#### [AIM OF THE TASK]
Set out exactly every line of the entries below, starting at the line that holds "(hT_b[:, 6:8, :])" and stopping after the line that holds "- Hunk 4: ScalarE".

THE DATA START

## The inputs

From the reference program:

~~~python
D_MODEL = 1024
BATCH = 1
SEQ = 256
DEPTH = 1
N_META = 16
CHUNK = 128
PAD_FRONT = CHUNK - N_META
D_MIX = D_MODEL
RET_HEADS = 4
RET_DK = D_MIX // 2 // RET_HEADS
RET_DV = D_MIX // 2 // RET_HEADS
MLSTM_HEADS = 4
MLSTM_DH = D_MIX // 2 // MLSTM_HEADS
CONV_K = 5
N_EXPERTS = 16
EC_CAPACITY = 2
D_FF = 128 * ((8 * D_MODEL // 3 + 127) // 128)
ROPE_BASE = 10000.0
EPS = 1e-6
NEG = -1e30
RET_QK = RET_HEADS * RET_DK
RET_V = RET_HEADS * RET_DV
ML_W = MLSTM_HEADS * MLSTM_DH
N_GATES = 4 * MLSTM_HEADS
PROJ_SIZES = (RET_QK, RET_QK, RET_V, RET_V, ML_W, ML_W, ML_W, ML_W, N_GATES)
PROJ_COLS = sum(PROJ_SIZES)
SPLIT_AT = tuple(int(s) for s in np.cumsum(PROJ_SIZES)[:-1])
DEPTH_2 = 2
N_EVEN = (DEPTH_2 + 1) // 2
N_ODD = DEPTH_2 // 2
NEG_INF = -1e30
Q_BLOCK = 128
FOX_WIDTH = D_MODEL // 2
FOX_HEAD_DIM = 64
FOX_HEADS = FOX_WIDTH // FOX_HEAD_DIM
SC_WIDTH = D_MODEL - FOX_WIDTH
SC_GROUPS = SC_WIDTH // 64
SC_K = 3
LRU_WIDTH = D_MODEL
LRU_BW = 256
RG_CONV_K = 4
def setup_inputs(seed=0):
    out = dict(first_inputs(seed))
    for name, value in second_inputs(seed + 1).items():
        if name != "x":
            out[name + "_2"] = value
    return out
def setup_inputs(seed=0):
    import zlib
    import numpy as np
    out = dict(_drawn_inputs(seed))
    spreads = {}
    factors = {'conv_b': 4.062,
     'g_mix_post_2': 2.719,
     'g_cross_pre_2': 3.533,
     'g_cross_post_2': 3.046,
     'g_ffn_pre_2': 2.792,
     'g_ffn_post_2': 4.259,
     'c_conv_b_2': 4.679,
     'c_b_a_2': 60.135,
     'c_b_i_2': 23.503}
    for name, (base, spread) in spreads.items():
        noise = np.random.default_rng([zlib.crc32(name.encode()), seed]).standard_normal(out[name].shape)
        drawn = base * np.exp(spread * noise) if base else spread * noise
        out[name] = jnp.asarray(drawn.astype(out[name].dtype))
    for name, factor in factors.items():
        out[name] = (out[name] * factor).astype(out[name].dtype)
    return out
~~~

THE DATA END
THE DATA START

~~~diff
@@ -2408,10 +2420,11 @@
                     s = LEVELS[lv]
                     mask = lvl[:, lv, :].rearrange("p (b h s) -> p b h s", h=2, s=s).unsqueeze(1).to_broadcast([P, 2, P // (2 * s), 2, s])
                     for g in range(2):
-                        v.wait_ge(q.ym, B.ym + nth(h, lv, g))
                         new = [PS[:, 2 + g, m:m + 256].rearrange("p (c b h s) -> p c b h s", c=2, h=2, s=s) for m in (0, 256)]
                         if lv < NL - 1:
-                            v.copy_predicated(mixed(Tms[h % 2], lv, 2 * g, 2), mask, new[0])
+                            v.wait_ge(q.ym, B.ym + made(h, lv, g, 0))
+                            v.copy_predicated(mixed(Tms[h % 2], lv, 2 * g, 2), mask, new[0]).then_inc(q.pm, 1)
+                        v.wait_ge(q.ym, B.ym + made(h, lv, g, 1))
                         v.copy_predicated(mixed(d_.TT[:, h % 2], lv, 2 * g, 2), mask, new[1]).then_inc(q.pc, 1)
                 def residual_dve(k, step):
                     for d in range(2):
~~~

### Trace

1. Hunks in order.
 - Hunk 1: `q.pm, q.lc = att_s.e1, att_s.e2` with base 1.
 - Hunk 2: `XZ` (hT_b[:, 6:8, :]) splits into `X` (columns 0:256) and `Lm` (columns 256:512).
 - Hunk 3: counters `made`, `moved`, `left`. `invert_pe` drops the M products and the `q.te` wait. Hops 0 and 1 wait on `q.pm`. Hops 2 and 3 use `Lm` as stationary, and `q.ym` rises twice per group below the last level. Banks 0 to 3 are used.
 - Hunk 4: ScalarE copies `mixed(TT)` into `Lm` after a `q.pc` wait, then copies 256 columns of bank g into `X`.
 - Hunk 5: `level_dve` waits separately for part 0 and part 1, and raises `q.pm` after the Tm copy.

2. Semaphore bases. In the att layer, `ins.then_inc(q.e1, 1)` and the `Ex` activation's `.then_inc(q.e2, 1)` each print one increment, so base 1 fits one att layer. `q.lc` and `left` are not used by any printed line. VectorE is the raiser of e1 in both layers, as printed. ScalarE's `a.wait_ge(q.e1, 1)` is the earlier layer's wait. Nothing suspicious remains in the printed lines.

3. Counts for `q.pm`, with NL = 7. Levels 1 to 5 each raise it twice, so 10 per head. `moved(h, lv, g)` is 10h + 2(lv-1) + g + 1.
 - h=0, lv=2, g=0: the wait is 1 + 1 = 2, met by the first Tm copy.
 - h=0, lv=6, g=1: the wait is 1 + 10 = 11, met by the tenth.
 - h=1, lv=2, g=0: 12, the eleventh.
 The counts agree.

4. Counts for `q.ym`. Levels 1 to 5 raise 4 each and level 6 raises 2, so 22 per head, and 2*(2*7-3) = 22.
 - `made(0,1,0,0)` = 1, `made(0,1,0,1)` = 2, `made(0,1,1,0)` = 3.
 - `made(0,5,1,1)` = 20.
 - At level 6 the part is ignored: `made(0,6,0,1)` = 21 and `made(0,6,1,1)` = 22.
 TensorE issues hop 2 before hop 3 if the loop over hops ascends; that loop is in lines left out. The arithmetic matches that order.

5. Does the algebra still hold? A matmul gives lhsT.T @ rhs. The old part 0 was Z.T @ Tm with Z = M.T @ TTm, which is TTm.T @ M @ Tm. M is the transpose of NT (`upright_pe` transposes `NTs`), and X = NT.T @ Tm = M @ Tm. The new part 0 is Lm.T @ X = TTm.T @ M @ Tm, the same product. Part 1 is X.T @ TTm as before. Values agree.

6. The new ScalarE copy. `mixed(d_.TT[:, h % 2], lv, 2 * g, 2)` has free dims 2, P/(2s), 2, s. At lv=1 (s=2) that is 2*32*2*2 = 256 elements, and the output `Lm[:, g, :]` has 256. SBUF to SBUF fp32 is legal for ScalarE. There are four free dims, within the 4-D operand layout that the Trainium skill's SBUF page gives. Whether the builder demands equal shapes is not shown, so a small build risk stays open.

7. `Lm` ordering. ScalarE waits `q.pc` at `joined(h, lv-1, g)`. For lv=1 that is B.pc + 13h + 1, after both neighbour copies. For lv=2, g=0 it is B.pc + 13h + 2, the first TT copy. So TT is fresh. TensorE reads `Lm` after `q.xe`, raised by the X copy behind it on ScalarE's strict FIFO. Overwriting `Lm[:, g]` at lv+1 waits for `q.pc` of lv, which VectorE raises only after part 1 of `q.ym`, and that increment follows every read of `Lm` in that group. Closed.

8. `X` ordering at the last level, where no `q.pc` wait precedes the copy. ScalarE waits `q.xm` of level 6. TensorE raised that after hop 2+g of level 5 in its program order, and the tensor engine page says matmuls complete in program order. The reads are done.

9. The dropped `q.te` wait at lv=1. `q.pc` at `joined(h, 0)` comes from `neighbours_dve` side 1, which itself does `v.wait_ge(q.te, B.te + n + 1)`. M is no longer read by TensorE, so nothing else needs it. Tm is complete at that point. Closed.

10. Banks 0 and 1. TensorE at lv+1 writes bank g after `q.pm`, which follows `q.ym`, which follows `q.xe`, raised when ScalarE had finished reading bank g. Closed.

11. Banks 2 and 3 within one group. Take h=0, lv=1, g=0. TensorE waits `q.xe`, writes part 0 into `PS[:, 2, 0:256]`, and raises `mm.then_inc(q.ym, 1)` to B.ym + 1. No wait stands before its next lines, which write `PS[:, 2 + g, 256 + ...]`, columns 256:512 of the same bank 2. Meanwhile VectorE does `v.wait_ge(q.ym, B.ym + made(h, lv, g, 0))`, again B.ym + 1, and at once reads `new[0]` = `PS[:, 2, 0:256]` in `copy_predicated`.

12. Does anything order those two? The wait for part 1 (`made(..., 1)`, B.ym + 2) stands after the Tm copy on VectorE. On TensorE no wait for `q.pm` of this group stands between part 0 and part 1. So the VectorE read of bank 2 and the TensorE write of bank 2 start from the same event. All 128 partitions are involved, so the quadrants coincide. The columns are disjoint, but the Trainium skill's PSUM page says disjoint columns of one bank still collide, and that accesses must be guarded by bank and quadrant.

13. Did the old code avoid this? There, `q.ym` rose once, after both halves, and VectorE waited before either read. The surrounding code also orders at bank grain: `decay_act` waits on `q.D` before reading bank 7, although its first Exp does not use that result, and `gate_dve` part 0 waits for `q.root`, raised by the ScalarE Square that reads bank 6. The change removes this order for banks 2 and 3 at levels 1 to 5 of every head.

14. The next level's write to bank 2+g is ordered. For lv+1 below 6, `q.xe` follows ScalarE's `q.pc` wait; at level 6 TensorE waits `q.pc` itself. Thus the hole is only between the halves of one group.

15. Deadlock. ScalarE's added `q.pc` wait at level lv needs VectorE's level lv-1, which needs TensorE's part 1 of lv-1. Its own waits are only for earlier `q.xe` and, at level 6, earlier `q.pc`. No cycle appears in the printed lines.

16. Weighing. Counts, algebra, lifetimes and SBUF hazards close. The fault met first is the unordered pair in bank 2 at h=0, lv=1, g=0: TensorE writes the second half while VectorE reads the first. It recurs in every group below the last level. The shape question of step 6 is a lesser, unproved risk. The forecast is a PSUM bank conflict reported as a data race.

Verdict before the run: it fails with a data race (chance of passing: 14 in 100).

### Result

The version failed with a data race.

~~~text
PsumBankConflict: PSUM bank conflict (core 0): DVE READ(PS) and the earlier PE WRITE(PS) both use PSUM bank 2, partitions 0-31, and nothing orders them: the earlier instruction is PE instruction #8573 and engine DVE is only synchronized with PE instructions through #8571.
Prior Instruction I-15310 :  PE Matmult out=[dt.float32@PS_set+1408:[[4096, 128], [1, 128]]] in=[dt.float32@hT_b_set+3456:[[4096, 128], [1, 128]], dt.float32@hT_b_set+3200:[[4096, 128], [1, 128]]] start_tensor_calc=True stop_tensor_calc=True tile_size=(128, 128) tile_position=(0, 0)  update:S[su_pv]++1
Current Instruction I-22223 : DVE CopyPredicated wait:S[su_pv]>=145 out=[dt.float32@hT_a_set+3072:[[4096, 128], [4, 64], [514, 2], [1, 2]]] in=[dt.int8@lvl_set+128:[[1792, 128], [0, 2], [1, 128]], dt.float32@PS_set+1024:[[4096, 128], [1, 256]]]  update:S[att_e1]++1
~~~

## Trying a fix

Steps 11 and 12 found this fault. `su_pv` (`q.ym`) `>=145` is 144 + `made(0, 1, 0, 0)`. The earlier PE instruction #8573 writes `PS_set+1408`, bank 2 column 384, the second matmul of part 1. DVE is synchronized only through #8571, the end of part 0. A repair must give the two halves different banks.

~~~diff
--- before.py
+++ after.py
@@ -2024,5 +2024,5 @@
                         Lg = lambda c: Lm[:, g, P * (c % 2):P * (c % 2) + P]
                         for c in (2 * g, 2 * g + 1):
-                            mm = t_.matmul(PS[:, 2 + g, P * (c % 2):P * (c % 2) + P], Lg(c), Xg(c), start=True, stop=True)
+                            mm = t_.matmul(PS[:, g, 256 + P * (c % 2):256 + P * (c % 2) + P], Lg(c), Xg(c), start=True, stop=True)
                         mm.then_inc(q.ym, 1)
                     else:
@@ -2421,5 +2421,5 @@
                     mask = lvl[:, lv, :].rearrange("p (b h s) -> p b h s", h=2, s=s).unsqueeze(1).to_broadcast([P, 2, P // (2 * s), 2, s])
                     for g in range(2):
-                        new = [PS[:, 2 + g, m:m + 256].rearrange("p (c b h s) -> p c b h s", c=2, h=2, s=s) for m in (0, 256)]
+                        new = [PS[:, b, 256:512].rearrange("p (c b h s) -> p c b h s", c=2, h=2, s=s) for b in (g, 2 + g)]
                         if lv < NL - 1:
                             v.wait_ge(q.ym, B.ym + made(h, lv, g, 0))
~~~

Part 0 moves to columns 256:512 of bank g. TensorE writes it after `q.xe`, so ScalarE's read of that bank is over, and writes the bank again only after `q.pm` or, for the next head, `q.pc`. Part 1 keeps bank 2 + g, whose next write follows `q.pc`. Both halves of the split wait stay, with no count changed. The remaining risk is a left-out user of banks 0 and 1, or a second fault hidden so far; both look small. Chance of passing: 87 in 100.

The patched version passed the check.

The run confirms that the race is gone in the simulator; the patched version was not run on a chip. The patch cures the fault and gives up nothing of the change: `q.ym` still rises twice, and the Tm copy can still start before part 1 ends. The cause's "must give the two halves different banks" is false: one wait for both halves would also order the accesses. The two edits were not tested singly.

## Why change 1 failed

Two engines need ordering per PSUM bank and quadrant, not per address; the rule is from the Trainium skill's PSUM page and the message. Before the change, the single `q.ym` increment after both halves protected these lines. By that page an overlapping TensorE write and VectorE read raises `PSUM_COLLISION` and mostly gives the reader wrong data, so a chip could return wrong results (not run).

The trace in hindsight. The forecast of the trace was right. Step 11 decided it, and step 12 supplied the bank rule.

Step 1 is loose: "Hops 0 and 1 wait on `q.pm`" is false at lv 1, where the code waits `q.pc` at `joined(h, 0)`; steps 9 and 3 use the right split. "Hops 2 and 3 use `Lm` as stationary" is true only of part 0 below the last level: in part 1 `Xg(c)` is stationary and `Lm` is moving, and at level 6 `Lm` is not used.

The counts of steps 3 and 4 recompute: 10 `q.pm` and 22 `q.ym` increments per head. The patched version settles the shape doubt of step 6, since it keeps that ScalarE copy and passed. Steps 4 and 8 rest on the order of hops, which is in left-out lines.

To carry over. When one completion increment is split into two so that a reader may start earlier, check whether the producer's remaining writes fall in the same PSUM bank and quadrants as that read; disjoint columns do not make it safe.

THE DATA END
THE DATA START

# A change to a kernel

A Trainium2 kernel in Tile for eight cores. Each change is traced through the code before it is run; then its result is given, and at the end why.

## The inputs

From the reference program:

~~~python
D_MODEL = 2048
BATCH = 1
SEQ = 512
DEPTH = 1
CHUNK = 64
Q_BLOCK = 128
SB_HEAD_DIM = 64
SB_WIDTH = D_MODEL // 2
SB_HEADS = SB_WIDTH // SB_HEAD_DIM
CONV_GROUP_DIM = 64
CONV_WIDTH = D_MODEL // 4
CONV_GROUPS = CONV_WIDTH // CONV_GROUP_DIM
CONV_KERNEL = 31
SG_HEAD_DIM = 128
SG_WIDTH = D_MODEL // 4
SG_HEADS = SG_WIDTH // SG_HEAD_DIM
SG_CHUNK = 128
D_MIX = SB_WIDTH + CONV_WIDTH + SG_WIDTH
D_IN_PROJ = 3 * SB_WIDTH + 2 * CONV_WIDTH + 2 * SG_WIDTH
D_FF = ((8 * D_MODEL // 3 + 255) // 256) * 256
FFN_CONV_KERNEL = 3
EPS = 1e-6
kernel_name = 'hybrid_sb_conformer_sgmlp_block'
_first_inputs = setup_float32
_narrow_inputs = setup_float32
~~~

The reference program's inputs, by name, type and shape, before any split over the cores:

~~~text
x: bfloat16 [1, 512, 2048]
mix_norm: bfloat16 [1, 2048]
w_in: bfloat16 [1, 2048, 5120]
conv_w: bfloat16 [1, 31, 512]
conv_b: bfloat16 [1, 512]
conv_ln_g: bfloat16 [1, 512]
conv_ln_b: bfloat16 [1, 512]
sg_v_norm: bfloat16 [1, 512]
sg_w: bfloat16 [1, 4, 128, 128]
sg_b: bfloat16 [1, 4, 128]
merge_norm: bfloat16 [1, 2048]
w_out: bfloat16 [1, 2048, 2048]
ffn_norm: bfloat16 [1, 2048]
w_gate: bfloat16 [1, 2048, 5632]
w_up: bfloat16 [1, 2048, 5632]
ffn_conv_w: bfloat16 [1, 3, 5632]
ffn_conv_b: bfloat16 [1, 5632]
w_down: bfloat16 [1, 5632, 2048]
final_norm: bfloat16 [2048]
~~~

THE DATA END

#### [RESPONSE FOR THIS EXERCISE]
 - Hunk 2: `XZ` (hT_b[:, 6:8, :]) splits into `X` (columns 0:256) and `Lm` (columns 256:512).
 - Hunk 3: counters `made`, `moved`, `left`. `invert_pe` drops the M products and the `q.te` wait. Hops 0 and 1 wait on `q.pm`. Hops 2 and 3 use `Lm` as stationary, and `q.ym` rises twice per group below the last level. Banks 0 to 3 are used.
 - Hunk 4: ScalarE copies `mixed(TT)` into `Lm` after a `q.pc` wait, then copies 256 columns of bank g into `X`.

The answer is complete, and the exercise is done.